* [Your assignment]: Your reply should consist solely of the number of lines in the data that contain "dict".

[Collection entries]
+++

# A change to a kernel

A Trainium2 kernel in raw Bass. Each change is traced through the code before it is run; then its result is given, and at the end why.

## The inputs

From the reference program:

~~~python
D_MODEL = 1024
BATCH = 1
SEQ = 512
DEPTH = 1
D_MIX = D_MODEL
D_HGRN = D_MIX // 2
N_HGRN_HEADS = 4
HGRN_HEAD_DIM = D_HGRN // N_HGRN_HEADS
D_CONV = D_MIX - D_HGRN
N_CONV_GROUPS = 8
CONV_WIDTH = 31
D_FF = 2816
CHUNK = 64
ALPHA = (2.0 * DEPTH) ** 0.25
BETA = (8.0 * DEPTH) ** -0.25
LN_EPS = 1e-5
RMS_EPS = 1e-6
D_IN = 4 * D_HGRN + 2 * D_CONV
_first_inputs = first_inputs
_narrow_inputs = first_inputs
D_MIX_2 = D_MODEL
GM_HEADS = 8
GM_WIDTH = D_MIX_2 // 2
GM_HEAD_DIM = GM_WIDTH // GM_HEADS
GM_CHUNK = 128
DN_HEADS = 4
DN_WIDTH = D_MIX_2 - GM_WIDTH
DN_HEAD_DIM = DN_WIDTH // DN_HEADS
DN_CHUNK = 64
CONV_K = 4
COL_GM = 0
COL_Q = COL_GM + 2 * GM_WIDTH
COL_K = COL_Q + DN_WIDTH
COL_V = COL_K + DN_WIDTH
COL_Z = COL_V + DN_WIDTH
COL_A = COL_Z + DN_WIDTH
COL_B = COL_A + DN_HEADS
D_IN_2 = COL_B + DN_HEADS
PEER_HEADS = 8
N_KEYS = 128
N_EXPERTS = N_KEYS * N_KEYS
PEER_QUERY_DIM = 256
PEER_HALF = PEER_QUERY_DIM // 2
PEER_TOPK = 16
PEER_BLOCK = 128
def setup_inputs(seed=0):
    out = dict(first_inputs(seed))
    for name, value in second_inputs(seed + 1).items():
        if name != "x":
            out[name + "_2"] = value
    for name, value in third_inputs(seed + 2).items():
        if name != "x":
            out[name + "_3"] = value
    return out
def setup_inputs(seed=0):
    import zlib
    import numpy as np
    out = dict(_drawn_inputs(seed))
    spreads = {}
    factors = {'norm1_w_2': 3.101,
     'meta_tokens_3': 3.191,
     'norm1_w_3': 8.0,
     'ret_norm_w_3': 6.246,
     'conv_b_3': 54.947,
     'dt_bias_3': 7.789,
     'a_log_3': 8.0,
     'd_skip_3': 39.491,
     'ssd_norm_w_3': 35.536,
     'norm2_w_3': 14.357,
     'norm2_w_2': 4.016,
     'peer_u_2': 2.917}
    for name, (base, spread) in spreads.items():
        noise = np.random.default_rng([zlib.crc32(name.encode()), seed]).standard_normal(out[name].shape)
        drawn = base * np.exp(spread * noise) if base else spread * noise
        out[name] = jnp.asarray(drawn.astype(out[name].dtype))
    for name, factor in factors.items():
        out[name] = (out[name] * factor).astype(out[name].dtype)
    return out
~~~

+++

* [Problem solution]: 2